• [Action item]:
Determine how many lines below contain the word "used", then write that number by itself.

• [Data to examine]:
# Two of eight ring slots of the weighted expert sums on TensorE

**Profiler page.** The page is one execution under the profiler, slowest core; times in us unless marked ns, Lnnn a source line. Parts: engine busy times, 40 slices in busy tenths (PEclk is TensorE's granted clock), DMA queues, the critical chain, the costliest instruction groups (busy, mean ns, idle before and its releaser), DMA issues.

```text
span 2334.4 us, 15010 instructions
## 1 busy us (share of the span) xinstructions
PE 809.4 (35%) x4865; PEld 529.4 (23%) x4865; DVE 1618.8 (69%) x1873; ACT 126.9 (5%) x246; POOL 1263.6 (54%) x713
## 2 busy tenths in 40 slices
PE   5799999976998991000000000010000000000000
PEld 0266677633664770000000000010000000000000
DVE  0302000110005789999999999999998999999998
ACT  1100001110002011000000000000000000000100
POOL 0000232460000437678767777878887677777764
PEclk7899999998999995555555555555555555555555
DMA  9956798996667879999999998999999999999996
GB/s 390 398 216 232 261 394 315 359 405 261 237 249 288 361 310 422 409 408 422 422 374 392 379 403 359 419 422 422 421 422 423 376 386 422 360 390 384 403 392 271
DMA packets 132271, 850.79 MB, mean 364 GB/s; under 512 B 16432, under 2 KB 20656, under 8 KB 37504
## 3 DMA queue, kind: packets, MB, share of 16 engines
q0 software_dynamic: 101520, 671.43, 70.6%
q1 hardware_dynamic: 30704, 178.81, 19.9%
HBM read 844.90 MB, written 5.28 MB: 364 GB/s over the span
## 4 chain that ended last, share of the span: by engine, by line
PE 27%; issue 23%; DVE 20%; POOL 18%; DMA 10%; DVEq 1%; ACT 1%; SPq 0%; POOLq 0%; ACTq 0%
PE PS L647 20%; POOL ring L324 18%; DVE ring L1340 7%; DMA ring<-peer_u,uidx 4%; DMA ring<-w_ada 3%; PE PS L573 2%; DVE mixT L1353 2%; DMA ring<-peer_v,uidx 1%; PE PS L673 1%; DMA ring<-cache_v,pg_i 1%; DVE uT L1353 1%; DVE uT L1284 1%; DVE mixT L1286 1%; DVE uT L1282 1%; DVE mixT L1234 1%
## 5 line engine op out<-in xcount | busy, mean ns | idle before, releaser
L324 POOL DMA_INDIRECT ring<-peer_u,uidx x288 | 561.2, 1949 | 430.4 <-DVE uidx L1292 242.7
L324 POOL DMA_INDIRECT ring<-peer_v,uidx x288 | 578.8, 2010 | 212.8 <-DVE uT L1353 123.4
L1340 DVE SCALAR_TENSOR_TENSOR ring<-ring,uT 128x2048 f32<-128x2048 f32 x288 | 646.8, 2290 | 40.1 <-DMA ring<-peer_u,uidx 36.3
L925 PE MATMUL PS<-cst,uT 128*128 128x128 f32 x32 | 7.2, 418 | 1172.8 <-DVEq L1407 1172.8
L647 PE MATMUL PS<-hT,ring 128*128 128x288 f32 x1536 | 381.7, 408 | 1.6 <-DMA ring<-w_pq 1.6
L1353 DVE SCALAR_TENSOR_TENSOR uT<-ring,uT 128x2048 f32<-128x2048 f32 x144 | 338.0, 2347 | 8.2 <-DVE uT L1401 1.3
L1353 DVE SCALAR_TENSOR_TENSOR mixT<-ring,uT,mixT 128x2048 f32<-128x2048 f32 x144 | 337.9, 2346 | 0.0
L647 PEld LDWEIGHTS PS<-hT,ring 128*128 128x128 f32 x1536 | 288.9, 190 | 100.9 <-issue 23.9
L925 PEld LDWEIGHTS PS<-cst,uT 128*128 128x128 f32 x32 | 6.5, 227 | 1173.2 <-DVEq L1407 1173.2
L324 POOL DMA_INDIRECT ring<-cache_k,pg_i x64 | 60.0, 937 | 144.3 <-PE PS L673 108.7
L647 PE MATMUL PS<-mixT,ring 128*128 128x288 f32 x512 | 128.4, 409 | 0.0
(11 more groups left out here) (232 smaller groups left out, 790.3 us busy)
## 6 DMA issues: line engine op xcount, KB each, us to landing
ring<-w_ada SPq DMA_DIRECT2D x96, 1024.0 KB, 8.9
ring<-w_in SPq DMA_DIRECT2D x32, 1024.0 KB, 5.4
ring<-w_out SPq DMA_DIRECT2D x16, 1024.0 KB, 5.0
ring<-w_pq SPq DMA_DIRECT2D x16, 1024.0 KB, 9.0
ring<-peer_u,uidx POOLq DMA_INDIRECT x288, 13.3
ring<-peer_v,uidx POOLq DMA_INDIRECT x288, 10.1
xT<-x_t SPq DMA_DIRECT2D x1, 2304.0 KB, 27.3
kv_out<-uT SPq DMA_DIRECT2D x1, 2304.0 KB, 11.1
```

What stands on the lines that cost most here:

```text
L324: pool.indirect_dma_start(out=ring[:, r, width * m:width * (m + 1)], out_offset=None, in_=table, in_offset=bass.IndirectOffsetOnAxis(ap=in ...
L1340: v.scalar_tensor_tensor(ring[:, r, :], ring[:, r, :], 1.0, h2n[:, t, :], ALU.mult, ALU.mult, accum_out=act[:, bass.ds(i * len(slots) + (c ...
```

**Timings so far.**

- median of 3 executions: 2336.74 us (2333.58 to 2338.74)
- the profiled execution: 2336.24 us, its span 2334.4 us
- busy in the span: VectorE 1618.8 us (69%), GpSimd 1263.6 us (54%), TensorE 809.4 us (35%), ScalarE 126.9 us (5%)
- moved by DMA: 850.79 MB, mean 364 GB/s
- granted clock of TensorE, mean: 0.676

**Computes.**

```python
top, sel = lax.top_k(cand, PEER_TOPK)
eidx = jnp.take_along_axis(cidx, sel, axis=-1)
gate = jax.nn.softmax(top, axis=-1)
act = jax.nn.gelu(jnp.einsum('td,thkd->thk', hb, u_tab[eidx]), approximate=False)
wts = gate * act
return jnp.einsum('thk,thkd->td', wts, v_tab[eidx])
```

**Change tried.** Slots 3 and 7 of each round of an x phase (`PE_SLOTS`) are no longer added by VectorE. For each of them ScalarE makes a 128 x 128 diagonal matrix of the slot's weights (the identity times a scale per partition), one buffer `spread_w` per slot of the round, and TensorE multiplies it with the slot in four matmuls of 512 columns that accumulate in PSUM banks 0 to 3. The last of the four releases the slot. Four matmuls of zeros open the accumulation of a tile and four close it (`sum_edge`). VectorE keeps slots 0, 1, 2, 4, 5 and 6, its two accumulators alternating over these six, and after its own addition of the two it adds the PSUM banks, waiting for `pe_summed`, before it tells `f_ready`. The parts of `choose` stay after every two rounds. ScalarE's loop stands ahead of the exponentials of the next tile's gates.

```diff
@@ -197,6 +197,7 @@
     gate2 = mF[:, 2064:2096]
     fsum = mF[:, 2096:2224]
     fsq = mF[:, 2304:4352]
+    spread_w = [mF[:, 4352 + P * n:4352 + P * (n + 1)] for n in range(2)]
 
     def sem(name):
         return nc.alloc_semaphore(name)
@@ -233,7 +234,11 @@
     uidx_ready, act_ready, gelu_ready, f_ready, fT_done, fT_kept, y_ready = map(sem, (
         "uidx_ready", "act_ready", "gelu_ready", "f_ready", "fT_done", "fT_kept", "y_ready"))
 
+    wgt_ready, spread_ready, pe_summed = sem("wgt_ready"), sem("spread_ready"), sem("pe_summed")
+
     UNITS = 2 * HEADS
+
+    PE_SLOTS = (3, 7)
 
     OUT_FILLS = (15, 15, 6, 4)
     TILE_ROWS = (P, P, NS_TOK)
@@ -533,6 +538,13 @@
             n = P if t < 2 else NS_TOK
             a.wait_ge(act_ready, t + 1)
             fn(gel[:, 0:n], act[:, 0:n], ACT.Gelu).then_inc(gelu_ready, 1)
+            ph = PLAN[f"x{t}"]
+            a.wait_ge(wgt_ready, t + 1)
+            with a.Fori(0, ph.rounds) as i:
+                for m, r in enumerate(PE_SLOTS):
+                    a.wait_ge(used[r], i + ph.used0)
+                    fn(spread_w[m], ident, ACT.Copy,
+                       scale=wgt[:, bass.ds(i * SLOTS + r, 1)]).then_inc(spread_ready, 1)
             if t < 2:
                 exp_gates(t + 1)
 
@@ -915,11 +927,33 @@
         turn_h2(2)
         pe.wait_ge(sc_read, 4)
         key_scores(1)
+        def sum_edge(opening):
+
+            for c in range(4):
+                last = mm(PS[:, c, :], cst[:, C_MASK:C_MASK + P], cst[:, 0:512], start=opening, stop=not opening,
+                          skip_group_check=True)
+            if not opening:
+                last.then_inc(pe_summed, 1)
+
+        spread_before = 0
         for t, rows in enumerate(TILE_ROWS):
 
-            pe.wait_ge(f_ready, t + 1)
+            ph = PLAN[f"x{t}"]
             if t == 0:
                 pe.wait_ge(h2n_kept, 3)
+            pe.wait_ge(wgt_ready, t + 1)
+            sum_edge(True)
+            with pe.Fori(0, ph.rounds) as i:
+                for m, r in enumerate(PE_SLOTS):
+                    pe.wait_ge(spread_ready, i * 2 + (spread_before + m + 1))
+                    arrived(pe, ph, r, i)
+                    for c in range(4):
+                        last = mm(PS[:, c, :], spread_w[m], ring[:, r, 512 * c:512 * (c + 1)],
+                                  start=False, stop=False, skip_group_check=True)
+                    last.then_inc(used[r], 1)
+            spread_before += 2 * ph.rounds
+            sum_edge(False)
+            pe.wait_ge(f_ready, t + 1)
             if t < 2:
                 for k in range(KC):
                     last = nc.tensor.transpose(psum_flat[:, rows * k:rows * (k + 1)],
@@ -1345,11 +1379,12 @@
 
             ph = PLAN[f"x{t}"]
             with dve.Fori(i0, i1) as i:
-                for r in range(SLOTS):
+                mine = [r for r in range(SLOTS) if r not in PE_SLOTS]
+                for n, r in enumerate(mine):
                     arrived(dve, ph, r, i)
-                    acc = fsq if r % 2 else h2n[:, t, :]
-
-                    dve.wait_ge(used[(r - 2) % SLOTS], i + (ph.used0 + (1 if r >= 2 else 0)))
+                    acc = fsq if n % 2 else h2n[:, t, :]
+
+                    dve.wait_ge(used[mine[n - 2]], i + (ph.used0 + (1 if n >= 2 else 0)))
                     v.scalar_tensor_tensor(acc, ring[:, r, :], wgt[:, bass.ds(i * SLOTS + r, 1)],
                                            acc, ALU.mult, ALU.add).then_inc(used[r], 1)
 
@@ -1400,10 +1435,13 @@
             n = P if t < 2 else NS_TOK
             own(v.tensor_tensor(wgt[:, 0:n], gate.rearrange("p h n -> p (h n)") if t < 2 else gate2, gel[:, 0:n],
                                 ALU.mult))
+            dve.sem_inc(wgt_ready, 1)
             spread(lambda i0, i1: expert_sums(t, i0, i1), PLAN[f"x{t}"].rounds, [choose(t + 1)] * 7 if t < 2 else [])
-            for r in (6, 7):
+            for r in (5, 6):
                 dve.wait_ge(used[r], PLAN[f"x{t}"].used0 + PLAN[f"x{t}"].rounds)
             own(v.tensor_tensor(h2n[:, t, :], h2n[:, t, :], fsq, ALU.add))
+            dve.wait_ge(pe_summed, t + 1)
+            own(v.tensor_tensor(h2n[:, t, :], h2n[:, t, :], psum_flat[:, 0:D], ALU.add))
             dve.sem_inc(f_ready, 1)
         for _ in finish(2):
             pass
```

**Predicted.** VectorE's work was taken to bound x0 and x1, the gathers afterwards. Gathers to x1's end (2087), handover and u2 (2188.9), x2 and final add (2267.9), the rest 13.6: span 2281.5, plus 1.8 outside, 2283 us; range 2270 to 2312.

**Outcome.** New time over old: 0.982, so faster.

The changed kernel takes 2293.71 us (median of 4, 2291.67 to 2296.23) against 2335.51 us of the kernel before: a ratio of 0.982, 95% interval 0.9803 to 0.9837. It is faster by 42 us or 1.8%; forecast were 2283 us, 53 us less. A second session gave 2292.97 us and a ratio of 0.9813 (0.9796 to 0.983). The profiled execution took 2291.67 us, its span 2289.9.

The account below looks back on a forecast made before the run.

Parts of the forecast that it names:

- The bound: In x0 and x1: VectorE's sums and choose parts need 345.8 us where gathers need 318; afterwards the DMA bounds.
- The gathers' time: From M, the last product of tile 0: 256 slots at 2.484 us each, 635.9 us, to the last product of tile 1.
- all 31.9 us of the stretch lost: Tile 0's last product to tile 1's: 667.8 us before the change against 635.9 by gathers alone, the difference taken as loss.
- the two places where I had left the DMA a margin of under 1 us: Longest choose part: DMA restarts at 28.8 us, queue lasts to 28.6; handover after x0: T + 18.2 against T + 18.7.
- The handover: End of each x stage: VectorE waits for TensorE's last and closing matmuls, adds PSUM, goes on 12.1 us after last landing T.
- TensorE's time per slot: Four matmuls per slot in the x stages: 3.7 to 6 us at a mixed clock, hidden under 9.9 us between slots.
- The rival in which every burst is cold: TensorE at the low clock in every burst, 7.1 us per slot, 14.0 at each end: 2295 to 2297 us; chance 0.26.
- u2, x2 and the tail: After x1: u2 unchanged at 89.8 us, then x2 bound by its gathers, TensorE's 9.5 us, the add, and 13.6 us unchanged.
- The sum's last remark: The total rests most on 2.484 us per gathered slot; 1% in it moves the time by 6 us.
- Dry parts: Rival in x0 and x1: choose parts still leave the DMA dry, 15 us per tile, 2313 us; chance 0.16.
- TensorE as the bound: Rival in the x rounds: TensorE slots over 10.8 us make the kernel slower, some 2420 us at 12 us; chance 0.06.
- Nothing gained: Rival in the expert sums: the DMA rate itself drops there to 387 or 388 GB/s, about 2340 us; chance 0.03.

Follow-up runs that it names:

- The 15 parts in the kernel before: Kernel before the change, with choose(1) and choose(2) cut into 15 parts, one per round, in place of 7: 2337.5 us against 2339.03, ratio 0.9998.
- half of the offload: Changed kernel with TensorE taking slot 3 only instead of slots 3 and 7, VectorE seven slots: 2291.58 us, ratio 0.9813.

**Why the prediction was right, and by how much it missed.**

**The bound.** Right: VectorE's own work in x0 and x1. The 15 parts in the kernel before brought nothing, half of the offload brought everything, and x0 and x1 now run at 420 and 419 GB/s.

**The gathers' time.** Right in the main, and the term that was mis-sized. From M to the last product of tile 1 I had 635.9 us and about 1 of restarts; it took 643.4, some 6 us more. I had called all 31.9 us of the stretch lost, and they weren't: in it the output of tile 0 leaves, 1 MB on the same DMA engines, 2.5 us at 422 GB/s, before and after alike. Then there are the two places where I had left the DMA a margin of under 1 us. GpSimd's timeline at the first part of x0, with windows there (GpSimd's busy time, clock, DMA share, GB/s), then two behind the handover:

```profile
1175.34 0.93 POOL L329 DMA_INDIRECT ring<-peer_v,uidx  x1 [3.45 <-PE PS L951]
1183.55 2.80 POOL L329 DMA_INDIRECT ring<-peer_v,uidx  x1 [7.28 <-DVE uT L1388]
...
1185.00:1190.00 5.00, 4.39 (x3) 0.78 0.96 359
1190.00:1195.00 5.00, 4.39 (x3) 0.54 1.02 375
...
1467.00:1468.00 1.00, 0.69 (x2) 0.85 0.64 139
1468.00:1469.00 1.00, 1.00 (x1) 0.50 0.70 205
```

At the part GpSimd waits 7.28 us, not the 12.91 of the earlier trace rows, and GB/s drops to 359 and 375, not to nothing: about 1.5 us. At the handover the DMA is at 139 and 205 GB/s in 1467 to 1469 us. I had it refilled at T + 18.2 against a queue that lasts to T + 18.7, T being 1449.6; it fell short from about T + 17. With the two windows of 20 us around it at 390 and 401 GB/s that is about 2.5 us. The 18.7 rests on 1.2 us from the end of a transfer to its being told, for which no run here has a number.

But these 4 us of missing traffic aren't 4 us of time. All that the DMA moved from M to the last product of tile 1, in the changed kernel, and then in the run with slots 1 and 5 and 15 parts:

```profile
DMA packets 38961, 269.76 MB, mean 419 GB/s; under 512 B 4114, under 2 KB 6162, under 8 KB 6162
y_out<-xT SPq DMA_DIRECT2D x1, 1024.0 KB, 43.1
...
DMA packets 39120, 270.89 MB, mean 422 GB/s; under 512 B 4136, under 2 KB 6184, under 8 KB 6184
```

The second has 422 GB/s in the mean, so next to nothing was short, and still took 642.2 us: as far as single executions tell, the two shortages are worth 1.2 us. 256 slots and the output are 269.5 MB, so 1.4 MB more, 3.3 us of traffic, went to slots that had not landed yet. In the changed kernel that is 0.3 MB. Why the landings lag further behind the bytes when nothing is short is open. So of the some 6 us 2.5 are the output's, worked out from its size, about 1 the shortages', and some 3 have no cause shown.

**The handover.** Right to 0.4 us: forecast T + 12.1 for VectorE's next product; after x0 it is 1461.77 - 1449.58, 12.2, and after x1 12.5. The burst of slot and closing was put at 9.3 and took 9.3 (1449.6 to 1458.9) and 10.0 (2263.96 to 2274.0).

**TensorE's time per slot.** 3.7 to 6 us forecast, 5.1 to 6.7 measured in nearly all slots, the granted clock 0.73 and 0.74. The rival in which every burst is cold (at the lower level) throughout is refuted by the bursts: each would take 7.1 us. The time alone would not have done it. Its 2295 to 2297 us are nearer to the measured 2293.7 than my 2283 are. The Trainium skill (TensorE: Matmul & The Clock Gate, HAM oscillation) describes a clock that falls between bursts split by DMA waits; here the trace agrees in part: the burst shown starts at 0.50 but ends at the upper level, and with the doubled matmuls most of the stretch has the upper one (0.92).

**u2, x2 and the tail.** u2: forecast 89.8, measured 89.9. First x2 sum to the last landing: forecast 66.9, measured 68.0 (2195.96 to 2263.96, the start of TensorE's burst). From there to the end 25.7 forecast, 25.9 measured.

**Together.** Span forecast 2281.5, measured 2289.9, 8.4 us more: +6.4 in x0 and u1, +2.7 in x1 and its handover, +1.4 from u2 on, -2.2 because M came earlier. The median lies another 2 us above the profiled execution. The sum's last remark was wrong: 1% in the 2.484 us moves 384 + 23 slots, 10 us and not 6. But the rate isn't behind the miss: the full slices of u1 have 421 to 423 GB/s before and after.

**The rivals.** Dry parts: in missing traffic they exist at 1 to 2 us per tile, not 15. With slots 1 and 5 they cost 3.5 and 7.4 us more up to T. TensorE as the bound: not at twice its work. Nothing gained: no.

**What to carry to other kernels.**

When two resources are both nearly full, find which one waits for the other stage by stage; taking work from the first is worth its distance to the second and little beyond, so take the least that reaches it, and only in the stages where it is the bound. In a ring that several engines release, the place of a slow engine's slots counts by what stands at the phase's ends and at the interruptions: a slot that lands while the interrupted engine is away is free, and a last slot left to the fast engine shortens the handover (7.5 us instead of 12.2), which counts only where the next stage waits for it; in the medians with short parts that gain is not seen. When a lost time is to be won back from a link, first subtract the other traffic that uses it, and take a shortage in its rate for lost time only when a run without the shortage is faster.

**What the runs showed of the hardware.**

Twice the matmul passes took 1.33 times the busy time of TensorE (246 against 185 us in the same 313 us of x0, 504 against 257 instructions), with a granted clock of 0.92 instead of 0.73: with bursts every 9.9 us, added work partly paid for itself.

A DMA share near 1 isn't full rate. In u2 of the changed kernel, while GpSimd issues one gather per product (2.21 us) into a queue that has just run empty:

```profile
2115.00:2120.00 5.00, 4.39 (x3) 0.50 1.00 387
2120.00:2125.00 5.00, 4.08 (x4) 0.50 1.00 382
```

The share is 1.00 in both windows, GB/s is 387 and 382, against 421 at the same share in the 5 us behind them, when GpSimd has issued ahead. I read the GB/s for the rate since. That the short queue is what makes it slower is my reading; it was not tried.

• [Written reply]:
6